■ **EXERCISE BRIEF**
This task calls for copying every line in the data below that contains the word "executions".

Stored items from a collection
------------------------------------

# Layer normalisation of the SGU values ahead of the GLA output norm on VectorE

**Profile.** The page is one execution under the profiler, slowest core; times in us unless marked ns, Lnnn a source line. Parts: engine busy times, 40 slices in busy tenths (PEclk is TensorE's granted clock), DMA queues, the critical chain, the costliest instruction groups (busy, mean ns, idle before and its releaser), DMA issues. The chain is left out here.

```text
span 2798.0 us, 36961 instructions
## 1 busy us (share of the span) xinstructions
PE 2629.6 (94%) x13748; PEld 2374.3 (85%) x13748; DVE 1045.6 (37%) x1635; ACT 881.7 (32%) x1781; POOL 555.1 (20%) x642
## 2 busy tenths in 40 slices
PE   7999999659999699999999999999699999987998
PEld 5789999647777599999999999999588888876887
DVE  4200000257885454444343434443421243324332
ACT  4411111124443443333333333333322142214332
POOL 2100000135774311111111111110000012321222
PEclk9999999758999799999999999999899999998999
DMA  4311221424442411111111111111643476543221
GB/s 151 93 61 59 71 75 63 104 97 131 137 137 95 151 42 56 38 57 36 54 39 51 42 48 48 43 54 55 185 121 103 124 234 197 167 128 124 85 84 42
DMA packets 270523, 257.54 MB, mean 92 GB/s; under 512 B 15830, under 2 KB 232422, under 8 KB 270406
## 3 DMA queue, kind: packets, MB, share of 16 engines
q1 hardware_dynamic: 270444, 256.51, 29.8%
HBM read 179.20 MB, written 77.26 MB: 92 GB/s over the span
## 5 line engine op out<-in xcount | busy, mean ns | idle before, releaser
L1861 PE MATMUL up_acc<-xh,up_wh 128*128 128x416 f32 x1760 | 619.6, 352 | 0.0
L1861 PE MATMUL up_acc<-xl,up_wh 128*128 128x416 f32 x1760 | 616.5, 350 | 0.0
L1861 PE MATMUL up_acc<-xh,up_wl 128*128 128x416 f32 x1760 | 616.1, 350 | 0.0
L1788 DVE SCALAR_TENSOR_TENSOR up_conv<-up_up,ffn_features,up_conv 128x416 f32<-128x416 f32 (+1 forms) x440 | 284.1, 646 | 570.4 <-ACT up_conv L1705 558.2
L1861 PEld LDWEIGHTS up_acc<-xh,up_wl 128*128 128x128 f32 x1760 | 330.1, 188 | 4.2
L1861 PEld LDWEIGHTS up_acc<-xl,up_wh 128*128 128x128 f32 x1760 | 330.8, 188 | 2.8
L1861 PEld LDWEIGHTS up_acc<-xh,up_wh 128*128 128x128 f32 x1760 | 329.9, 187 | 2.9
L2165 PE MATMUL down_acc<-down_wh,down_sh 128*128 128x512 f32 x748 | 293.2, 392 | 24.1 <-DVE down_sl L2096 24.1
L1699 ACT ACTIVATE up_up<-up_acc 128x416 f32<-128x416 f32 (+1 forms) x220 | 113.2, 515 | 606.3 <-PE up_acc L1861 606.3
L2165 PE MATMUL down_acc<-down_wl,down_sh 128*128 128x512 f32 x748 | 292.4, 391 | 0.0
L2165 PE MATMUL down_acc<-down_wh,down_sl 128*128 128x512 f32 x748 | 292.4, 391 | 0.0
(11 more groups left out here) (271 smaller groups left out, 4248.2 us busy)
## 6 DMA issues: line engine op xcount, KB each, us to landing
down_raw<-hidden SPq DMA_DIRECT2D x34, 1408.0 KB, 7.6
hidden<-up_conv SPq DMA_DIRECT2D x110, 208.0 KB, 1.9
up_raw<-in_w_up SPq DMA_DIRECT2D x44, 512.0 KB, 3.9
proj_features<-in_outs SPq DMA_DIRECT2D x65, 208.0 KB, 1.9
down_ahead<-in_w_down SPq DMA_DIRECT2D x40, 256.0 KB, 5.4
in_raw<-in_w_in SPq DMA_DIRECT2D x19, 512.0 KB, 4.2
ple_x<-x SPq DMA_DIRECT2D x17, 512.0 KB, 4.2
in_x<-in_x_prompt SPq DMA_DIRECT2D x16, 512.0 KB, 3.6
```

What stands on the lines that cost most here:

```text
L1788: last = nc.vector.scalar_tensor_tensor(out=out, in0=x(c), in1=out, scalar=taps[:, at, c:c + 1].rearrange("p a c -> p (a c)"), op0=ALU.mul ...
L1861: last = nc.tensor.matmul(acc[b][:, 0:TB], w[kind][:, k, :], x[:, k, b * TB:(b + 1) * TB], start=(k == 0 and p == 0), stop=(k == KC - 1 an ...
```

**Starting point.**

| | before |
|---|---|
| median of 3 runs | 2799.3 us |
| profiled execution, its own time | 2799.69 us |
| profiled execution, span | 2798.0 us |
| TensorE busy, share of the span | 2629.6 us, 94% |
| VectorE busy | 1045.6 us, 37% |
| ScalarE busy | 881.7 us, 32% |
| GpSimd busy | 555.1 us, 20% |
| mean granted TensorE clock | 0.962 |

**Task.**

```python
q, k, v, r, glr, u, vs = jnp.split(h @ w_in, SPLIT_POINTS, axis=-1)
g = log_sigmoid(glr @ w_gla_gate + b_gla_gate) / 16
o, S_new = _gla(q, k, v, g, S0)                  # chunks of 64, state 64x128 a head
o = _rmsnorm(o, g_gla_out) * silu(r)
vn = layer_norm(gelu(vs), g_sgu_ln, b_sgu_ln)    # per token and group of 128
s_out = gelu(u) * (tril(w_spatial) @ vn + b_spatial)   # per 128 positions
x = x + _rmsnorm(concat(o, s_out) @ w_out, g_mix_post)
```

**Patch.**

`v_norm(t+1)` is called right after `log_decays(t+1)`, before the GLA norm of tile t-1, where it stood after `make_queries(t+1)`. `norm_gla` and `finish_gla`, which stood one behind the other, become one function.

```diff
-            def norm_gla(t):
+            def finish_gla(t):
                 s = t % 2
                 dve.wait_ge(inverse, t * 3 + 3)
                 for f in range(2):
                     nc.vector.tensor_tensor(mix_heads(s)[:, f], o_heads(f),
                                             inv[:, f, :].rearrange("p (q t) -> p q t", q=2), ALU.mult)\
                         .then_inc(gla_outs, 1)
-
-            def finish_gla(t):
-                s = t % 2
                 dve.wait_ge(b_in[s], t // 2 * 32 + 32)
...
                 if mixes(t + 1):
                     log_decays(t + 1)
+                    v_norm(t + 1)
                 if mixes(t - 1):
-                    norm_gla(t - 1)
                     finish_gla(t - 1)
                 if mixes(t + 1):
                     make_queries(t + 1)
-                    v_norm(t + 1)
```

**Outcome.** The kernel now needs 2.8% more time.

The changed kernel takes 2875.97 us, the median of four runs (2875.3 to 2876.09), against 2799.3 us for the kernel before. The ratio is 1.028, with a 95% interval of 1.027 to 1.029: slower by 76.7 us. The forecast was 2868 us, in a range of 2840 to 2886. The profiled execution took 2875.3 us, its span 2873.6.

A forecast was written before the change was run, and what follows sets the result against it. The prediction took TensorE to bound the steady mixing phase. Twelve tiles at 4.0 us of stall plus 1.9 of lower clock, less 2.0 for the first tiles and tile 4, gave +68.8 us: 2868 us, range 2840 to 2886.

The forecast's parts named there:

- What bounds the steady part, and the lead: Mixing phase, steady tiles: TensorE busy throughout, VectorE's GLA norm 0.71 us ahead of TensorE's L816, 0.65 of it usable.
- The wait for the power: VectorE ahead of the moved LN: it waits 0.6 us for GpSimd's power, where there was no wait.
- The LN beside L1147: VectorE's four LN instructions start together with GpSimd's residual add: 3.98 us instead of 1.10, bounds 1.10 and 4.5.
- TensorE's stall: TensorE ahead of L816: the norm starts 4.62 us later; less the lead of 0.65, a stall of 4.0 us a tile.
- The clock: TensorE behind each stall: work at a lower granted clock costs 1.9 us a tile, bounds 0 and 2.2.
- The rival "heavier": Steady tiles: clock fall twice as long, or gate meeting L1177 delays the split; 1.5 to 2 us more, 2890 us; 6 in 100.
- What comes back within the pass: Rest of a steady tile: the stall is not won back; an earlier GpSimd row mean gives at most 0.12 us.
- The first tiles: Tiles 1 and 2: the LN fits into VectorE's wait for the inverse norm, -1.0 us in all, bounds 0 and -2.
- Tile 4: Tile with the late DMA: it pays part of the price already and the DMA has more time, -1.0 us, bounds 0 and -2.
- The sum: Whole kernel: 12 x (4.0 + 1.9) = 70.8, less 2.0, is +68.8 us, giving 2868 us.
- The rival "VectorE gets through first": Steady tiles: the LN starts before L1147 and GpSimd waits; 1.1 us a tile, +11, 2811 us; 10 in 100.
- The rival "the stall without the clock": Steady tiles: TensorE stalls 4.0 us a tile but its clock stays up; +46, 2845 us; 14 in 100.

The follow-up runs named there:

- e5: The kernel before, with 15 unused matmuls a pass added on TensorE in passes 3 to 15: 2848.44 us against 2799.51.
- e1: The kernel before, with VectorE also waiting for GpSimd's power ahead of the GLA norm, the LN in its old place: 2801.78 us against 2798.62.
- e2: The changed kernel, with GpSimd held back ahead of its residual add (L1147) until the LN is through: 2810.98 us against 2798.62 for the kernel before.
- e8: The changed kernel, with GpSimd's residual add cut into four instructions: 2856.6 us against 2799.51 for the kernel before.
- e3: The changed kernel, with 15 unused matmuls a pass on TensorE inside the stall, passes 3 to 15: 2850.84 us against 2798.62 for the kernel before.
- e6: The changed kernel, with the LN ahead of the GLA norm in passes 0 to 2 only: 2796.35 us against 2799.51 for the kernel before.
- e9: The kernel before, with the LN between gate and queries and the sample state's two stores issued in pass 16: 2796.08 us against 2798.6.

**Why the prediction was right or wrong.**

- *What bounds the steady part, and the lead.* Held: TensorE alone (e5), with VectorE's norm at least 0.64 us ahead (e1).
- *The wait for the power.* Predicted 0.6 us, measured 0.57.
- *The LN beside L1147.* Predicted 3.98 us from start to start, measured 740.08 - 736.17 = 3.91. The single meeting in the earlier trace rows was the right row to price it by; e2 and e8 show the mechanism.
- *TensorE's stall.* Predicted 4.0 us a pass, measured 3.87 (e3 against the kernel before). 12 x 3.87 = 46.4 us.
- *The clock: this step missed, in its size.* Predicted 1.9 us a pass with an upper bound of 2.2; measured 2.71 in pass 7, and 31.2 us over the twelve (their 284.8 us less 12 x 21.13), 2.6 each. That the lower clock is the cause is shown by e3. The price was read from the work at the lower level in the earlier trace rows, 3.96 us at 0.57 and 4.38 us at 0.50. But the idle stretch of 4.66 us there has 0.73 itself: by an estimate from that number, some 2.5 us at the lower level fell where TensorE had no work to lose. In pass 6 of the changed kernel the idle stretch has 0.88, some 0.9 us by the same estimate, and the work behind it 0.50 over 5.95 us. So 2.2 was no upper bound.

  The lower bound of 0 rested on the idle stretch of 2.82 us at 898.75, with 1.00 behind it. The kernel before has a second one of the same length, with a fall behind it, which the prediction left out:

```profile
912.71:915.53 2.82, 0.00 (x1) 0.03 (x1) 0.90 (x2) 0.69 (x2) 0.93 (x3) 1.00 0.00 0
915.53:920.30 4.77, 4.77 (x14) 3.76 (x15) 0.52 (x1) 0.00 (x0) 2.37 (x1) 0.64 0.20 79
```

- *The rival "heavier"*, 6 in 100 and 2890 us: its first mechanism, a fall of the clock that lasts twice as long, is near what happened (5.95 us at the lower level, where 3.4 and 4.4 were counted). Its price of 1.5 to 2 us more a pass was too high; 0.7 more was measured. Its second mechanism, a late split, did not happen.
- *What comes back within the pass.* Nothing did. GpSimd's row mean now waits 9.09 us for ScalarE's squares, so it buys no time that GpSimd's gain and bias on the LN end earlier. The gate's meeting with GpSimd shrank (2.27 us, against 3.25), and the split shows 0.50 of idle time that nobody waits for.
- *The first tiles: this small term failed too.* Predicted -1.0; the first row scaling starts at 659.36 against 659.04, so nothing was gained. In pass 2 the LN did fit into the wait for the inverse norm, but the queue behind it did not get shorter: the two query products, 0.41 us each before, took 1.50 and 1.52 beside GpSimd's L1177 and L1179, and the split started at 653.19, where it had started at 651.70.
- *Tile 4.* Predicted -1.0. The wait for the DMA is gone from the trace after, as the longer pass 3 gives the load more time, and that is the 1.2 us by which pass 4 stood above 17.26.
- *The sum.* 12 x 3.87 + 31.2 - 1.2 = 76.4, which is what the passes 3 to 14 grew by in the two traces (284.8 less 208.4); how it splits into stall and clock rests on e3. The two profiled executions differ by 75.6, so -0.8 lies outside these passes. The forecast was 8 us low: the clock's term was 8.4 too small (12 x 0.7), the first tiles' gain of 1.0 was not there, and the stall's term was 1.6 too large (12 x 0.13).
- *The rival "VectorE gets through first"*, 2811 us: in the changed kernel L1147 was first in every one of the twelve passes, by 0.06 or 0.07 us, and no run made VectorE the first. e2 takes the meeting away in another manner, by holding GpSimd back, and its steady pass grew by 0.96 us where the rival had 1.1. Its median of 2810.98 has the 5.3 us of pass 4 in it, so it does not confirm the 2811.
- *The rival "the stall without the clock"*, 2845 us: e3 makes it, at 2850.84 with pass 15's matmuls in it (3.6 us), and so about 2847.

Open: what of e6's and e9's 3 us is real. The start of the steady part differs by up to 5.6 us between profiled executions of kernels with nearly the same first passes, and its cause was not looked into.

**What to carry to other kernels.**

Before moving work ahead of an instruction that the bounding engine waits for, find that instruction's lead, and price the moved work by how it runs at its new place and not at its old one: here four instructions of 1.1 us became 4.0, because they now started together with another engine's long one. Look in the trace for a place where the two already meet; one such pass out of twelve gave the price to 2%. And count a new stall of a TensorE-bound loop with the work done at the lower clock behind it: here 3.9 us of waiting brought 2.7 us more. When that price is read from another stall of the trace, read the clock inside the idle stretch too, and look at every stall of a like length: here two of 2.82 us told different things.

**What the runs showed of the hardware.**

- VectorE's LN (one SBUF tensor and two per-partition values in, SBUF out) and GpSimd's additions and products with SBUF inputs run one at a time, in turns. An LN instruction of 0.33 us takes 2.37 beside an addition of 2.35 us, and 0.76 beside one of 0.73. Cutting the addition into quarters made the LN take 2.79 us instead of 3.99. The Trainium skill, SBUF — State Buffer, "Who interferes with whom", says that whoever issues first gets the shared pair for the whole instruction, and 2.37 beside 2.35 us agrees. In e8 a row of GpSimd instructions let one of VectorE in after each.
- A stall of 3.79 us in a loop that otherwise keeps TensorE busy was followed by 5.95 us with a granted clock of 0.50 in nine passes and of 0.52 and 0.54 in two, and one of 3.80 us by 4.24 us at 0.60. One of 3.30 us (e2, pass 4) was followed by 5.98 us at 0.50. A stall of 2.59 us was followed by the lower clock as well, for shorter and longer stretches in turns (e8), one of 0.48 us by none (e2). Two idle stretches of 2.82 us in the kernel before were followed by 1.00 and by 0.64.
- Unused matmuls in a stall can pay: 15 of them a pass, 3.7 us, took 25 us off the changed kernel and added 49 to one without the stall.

------------------------------------

■ **SOLUTION**
- *The sum.* 12 x 3.87 + 31.2 - 1.2 = 76.4, which is what the passes 3 to 14 grew by in the two traces (284.8 less 208.4); how it splits into stall and clock rests on e3. The two profiled executions differ by 75.6, so -0.8 lies outside these passes. The forecast was 8 us low: the clock's term was 8.4 too small (12 x 0.7), the first tiles' gain of 1.0 was not there, and the stall's term was 1.6 too large (12 x 0.13).
Open: what of e6's and e9's 3 us is real. The start of the steady part differs by up to 5.6 us between profiled executions of kernels with nearly the same first passes, and its cause was not looked into.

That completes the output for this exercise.